Only one stretch of the data is wanted: the line containing "- Head 7 sets", the line containing "- Rows 0..3", and every line between them, copied exactly.

[Saved entries]
____

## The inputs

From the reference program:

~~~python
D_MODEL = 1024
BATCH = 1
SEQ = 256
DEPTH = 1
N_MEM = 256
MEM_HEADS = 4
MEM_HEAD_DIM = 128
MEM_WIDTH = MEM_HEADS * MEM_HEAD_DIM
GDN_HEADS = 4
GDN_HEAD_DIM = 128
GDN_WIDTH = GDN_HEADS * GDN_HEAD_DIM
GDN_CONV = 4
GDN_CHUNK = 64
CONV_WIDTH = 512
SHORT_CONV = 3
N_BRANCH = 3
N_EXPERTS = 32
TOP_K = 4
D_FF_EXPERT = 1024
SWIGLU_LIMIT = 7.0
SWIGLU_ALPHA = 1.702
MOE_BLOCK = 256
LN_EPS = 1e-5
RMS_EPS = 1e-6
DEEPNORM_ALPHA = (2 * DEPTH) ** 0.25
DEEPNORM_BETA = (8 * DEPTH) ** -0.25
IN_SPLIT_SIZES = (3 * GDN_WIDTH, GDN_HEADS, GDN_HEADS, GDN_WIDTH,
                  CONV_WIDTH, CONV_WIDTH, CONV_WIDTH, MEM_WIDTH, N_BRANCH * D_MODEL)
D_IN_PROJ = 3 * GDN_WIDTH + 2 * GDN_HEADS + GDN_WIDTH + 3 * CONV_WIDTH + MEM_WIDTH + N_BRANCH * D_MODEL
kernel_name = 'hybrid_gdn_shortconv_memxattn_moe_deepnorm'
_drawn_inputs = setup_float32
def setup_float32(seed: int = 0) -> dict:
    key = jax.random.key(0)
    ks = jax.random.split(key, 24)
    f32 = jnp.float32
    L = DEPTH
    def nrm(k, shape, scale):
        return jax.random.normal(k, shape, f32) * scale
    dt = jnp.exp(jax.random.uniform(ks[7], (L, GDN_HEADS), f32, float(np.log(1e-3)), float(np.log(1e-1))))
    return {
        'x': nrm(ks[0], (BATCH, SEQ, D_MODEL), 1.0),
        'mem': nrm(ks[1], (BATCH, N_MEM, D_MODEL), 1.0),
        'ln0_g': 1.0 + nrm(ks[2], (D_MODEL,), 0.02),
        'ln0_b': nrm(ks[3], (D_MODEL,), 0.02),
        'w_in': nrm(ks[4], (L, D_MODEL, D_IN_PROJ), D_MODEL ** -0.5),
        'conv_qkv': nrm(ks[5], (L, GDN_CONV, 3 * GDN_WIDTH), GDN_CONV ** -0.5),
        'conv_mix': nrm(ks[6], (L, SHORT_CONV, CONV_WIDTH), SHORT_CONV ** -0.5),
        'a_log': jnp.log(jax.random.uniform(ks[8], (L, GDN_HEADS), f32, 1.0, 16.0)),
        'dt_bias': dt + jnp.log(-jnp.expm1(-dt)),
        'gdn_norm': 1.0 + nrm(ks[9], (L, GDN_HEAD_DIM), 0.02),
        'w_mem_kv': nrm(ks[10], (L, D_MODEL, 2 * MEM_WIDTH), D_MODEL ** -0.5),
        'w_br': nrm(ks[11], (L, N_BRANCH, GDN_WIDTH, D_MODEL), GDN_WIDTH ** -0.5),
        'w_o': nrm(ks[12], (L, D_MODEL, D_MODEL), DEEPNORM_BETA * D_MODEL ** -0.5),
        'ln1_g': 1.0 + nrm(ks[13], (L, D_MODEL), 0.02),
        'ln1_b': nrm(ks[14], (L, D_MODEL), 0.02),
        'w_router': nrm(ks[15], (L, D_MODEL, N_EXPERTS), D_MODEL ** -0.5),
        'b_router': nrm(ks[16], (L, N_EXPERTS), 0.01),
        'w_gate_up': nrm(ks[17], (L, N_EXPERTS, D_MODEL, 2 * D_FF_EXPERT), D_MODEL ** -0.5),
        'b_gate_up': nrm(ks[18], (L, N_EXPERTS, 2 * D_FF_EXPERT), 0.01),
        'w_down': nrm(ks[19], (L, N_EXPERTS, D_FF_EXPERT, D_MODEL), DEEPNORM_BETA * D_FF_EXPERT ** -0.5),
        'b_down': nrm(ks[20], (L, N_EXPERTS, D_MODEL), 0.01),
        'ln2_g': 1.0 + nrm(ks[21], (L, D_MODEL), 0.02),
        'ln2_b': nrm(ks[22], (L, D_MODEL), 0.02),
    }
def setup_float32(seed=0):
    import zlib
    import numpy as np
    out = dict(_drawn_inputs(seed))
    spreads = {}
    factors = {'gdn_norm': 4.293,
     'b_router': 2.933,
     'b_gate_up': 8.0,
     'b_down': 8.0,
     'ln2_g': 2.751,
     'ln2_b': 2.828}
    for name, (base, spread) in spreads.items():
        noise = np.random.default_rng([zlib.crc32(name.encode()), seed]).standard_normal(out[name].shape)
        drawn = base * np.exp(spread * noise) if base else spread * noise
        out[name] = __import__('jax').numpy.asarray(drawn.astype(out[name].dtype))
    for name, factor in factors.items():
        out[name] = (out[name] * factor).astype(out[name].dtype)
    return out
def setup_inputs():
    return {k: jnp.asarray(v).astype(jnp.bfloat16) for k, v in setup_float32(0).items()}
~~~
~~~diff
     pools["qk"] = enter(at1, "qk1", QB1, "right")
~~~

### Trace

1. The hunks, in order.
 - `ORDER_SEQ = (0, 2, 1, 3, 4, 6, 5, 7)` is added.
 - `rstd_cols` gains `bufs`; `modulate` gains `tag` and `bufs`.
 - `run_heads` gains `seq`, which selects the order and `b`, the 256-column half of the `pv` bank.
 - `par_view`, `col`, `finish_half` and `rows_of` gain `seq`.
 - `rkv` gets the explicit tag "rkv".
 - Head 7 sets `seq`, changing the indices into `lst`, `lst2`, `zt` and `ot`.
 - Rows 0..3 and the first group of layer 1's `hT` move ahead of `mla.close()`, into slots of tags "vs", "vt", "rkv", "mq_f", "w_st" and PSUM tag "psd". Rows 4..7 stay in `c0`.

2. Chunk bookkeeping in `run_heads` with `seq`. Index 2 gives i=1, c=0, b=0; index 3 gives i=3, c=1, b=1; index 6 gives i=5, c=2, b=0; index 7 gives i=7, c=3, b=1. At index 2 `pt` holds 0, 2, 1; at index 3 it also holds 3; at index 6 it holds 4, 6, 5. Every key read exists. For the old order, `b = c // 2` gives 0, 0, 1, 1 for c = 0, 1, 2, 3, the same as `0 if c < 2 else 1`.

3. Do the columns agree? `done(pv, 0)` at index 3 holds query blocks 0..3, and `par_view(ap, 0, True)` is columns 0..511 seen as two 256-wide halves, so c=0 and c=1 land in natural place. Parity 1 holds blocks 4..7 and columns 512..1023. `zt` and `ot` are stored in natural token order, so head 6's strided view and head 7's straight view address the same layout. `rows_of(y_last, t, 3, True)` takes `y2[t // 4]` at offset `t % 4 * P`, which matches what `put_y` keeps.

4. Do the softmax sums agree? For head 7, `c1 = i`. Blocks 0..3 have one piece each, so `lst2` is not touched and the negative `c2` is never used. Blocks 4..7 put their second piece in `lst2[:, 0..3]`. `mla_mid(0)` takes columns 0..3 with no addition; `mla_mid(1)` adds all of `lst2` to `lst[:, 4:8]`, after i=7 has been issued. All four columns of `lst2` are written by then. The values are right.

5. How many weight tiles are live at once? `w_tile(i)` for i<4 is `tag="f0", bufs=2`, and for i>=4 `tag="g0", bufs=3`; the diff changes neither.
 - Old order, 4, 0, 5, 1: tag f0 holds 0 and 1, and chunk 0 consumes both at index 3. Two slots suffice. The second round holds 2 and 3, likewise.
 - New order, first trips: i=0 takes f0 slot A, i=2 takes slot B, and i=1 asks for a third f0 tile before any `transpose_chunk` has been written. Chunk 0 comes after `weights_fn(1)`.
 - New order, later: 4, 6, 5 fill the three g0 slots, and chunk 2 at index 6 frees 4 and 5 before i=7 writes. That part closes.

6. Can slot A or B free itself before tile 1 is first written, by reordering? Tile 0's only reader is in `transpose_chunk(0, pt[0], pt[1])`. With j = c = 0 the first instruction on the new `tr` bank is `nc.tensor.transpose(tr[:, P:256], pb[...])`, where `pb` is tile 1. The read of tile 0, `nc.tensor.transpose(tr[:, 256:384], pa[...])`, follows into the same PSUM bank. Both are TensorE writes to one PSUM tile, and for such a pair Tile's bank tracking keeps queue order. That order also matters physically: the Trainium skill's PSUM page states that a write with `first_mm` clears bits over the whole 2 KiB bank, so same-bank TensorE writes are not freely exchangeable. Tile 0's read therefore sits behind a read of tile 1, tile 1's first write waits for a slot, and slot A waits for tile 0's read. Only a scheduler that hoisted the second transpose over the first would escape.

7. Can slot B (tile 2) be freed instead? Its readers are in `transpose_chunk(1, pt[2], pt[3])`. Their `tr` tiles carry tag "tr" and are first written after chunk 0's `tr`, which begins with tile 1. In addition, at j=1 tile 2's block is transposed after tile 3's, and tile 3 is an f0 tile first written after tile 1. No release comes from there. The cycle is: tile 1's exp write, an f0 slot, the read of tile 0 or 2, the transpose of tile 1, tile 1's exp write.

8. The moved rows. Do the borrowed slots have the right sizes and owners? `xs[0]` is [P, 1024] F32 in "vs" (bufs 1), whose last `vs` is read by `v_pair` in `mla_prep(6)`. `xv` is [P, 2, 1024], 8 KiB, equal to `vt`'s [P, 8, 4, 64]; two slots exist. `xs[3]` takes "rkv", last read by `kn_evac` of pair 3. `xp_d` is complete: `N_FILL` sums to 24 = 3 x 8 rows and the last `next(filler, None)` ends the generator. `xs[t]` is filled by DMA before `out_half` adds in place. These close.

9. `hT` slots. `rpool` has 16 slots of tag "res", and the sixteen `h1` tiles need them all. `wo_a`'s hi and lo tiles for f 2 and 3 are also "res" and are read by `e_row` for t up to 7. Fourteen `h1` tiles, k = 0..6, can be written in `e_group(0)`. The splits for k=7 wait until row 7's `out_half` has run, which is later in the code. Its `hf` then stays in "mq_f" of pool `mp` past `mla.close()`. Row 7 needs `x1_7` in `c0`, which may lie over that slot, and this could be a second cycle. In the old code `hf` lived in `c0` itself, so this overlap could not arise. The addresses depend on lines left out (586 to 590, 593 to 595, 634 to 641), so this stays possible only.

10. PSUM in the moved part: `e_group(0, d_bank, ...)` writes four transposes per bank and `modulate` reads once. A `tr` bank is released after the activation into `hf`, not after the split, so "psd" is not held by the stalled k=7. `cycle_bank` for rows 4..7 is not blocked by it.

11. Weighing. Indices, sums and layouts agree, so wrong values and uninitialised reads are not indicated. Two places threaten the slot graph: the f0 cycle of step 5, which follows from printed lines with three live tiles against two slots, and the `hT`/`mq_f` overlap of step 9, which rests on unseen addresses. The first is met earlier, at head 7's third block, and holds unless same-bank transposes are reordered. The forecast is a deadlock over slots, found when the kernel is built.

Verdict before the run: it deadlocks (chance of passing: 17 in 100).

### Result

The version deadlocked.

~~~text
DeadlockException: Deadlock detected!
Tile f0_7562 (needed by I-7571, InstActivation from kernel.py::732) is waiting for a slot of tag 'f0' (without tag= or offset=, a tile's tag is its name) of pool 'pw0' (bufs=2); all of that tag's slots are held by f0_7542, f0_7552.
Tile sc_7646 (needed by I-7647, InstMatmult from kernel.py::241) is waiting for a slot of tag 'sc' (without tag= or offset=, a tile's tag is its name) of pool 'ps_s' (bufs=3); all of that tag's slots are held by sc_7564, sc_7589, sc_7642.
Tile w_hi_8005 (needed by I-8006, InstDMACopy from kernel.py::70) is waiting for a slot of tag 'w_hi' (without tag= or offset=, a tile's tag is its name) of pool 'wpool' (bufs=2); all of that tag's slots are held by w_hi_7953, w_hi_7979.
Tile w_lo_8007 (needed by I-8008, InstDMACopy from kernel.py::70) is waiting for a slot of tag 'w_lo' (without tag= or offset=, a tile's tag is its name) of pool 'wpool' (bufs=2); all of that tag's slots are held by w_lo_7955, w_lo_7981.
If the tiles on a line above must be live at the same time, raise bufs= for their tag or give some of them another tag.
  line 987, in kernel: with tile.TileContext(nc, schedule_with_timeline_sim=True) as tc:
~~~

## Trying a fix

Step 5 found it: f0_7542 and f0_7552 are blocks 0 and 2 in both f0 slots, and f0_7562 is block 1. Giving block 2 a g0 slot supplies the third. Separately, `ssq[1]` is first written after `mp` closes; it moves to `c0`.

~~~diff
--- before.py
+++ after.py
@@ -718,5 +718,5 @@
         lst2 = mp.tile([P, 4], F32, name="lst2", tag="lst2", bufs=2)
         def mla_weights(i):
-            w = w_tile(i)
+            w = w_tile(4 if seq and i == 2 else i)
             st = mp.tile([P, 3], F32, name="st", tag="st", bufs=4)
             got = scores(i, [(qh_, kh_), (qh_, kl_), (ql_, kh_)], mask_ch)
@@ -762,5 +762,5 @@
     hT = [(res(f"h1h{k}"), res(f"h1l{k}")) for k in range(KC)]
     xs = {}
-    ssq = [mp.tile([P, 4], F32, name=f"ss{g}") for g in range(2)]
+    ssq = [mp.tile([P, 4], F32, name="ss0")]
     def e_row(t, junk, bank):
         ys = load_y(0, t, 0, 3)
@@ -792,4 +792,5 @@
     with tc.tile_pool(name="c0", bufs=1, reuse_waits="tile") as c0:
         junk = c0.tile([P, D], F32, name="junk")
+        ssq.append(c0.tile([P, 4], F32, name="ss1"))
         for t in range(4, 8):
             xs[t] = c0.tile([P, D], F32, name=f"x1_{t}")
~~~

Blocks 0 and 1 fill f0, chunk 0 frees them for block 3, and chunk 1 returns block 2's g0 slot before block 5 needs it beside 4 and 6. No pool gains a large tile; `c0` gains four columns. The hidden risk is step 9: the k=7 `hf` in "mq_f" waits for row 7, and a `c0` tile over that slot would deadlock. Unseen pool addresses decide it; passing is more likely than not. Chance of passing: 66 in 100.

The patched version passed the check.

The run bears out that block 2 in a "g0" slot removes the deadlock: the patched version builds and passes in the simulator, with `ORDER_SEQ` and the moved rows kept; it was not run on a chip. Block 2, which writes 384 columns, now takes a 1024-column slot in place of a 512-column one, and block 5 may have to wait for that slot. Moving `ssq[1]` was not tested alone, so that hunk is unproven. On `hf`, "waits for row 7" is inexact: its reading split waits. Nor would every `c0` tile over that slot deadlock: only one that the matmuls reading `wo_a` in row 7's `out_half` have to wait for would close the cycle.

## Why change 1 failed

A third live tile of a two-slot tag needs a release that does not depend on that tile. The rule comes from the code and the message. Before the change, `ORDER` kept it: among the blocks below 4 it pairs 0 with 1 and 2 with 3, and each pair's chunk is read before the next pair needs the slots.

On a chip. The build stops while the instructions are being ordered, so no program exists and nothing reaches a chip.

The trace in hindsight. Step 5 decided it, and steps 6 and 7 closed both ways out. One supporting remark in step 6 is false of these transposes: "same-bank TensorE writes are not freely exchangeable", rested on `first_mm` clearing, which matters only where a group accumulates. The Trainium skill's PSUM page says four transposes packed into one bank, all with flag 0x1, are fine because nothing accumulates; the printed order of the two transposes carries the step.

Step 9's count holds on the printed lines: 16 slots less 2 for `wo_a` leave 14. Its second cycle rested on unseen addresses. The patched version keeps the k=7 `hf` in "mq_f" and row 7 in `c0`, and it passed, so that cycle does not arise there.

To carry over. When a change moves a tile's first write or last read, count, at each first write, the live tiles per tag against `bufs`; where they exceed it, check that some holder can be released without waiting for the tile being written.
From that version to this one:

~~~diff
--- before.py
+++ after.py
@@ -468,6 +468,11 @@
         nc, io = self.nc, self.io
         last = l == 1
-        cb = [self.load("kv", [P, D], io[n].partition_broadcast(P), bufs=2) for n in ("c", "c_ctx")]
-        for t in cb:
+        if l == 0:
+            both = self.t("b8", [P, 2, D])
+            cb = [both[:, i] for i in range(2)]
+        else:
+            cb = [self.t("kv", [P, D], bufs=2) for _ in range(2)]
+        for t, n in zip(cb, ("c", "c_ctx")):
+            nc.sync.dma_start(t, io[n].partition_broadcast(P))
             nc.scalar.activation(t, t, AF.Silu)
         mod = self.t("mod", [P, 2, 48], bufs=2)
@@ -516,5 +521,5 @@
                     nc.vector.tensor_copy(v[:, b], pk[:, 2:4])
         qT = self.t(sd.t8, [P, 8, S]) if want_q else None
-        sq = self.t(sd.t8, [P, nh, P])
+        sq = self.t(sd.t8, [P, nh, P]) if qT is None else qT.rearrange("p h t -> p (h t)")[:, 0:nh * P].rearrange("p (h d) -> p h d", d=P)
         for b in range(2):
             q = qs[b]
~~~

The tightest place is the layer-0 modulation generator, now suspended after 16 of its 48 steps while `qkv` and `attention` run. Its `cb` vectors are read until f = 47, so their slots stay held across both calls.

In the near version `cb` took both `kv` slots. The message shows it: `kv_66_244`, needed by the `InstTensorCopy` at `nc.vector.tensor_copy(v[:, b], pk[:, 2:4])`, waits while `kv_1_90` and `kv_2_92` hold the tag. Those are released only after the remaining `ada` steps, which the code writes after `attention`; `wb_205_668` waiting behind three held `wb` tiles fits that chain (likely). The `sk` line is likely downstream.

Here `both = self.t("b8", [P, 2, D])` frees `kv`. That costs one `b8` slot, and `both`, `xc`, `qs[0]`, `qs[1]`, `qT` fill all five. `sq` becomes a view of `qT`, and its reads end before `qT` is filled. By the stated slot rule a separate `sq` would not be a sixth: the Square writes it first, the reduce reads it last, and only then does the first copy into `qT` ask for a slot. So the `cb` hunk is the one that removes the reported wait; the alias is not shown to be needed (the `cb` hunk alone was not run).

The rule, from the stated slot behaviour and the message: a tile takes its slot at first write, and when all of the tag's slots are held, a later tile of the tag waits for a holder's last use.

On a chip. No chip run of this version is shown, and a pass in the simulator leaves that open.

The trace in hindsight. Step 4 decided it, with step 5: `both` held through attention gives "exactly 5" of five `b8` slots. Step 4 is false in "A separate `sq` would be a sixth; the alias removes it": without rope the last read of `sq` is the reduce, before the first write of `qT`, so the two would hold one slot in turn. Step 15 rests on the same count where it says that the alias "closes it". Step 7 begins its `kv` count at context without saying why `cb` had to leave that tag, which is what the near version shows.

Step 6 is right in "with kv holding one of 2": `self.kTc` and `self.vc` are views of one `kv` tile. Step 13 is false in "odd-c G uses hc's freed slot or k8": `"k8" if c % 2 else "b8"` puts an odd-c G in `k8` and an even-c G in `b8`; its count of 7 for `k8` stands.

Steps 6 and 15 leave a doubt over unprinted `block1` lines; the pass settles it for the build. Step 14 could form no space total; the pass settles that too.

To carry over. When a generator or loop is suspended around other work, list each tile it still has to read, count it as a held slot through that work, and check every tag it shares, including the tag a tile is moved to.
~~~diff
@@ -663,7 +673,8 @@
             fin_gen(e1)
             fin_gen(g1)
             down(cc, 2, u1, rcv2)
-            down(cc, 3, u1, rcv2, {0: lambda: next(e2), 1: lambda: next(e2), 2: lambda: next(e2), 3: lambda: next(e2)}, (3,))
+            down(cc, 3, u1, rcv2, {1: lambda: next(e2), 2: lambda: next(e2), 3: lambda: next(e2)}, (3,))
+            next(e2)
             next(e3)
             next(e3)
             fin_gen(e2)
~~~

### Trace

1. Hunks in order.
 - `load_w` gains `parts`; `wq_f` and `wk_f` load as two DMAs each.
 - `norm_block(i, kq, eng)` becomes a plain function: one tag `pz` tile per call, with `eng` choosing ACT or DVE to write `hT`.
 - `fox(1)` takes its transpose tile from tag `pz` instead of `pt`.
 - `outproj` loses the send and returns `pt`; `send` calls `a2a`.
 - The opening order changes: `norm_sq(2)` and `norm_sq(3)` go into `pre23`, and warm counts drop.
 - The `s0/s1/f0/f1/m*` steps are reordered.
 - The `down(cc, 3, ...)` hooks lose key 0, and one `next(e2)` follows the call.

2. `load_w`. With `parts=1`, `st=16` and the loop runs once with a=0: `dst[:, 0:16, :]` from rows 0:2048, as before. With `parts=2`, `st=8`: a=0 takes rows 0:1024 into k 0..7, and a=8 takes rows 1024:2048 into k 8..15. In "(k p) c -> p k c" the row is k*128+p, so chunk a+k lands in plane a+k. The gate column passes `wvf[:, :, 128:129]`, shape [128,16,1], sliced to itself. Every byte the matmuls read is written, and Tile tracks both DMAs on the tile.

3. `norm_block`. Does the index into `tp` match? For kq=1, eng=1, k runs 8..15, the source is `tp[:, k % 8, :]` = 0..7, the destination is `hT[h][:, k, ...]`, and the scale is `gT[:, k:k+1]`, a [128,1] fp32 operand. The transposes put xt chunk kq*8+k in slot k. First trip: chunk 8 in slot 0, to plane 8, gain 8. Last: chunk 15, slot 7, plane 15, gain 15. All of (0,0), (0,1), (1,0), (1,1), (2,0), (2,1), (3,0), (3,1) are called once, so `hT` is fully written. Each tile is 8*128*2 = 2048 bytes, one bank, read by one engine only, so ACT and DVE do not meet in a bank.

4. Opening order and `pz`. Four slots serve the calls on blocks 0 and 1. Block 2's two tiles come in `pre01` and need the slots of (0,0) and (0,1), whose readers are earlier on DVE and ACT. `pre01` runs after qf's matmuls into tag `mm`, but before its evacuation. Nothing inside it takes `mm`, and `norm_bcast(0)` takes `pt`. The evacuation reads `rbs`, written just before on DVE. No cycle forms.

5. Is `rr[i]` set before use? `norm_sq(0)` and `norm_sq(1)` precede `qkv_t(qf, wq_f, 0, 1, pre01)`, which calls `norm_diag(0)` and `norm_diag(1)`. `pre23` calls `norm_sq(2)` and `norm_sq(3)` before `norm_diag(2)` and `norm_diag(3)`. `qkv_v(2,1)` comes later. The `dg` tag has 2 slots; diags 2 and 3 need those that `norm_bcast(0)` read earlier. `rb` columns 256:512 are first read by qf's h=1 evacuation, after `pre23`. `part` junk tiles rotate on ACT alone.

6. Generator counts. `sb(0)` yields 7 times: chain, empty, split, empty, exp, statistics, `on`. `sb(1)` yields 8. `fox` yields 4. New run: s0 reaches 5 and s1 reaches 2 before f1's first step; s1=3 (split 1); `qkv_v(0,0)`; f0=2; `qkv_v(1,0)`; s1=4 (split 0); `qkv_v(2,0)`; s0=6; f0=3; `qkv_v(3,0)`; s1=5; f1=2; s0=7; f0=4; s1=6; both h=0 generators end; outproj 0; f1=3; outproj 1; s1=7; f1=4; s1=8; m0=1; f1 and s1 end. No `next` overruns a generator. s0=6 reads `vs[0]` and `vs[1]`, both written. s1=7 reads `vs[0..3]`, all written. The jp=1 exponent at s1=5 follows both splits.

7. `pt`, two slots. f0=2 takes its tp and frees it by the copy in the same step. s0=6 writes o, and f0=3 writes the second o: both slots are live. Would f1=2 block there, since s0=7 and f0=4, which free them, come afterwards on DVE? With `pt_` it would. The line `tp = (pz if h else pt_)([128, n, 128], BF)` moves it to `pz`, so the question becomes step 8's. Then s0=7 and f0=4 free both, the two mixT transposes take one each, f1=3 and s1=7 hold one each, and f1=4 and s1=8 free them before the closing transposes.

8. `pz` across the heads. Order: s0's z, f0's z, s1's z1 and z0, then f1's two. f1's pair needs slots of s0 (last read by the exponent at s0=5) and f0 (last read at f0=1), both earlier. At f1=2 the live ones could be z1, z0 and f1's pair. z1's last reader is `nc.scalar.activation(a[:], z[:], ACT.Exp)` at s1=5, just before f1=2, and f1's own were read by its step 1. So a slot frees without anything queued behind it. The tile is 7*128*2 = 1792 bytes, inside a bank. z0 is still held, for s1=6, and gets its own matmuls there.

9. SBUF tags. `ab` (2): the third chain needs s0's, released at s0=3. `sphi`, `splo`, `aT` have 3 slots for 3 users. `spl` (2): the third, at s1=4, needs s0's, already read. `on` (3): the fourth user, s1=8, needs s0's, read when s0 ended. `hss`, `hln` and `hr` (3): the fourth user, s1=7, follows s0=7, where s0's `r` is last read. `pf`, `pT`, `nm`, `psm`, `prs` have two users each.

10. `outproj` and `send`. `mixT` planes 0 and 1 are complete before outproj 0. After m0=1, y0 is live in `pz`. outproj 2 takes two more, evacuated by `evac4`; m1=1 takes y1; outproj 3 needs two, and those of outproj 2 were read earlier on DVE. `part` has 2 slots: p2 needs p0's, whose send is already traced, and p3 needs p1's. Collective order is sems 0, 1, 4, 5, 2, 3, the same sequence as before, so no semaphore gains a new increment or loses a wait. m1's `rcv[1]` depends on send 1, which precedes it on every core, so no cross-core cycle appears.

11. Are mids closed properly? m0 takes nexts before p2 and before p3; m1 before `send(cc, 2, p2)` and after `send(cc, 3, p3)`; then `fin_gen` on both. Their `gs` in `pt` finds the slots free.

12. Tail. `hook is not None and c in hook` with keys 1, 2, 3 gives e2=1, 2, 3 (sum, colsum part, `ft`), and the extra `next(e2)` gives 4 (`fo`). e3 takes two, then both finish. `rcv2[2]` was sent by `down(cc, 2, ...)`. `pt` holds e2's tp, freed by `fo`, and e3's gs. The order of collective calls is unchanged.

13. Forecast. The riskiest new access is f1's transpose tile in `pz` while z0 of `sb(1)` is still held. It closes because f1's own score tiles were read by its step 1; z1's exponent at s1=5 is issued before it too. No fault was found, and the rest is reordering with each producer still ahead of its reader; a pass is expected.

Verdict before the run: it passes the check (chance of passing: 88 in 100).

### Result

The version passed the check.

____

Solution to the exercise:
 - Head 7 sets `seq`, changing the indices into `lst`, `lst2`, `zt` and `ot`.
 - Rows 0..3 and the first group of layer 1's `hT` move ahead of `mla.close()`, into slots of tags "vs", "vt", "rkv", "mq_f", "w_st" and PSUM tag "psd". Rows 4..7 stay in `c0`.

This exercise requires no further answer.